[RECORDS PROVIDED]

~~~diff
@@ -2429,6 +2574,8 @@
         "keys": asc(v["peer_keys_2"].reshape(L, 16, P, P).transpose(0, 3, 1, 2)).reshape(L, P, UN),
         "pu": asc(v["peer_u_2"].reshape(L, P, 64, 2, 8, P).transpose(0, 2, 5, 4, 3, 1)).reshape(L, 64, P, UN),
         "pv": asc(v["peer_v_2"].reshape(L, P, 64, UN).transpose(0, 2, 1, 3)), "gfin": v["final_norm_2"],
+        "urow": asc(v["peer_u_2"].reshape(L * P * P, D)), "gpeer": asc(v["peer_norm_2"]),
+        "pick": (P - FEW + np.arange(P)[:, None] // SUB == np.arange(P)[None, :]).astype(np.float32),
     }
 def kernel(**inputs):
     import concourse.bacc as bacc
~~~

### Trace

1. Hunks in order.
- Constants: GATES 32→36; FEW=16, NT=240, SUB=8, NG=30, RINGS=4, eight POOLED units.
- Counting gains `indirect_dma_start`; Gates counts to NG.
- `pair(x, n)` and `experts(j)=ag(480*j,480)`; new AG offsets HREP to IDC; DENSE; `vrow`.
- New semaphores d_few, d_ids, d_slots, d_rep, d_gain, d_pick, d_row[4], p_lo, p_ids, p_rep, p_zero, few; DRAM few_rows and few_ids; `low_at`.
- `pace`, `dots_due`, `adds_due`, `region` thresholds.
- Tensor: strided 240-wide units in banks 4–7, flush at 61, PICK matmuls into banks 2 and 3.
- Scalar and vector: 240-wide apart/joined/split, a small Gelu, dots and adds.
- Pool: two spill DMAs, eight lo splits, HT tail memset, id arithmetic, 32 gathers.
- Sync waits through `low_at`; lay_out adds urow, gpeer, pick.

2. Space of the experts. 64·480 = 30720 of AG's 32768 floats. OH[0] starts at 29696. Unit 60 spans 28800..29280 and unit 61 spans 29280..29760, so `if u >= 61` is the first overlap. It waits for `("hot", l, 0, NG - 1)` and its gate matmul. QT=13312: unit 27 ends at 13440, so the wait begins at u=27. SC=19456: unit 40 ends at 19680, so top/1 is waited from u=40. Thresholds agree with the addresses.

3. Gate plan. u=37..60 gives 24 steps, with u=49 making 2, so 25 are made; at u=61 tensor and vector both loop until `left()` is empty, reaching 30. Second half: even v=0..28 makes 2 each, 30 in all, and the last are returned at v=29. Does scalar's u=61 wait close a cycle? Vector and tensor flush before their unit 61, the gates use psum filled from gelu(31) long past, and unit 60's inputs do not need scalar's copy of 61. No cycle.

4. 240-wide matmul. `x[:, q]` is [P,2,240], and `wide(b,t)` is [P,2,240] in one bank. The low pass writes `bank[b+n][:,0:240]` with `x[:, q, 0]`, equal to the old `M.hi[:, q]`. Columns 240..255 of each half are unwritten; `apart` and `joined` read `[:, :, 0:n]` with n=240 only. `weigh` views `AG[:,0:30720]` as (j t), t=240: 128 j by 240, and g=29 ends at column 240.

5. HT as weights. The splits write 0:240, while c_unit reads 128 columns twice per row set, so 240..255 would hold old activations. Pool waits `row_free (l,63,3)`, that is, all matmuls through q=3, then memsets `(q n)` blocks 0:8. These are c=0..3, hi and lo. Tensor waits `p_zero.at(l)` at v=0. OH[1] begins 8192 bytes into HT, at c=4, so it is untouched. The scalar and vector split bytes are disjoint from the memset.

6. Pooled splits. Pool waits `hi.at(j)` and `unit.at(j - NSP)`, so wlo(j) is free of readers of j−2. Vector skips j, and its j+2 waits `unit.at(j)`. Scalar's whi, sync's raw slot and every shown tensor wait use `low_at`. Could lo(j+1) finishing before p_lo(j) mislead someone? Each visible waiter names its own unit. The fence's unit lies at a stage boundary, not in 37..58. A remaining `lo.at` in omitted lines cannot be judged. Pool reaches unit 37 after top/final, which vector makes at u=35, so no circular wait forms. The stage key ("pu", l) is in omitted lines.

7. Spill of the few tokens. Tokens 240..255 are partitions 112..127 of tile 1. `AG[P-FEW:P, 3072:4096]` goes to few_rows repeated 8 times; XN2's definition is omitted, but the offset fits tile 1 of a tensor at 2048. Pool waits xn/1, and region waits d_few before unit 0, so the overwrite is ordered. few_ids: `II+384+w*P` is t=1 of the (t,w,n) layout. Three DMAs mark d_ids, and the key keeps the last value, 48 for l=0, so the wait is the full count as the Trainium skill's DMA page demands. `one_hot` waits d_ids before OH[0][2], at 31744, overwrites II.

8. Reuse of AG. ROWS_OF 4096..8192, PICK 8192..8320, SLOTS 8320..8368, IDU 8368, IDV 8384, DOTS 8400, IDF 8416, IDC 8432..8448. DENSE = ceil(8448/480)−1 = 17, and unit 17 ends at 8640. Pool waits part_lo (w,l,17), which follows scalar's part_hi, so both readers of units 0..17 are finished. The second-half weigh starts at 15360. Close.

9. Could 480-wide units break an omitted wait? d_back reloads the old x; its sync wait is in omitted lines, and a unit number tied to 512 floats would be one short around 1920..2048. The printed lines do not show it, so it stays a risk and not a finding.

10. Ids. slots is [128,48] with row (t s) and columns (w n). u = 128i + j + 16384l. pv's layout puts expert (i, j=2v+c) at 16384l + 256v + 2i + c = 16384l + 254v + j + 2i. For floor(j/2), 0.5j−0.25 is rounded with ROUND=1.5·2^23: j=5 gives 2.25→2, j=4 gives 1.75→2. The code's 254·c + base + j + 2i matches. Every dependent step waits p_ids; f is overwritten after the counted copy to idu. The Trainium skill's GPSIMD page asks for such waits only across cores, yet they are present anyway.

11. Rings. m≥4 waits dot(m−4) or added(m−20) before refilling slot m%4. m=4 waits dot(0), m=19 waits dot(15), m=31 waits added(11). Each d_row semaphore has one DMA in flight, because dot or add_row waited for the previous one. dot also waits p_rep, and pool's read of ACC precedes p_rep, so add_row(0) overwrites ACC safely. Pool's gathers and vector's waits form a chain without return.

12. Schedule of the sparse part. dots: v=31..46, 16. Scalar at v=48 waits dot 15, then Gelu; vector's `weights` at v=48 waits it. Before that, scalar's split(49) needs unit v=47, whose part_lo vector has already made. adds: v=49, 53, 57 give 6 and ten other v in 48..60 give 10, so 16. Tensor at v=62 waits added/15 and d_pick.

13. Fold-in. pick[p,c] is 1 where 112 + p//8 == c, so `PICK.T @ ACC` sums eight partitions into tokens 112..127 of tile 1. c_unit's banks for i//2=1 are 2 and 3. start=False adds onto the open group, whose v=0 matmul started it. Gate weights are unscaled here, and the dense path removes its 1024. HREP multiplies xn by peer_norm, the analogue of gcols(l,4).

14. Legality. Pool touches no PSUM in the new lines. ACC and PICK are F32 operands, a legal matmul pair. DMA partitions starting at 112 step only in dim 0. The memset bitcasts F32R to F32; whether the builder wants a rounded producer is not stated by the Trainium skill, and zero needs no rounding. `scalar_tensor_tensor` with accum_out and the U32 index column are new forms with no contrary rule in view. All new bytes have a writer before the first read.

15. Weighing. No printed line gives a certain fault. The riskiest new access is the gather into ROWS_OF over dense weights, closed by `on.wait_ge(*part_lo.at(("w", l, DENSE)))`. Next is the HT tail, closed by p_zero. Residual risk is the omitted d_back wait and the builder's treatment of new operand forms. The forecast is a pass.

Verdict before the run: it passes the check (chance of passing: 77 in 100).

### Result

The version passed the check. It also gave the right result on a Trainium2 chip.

[WHAT YOU ARE ASKED TO DO]
Using the records above, list each line that includes "floats".

[TASK OUTPUT]
2. Space of the experts. 64·480 = 30720 of AG's 32768 floats. OH[0] starts at 29696. Unit 60 spans 28800..29280 and unit 61 spans 29280..29760, so `if u >= 61` is the first overlap. It waits for `("hot", l, 0, NG - 1)` and its gate matmul. QT=13312: unit 27 ends at 13440, so the wait begins at u=27. SC=19456: unit 40 ends at 19680, so top/1 is waited from u=40. Thresholds agree with the addresses.
9. Could 480-wide units break an omitted wait? d_back reloads the old x; its sync wait is in omitted lines, and a unit number tied to 512 floats would be one short around 1920..2048. The printed lines do not show it, so it stays a risk and not a finding.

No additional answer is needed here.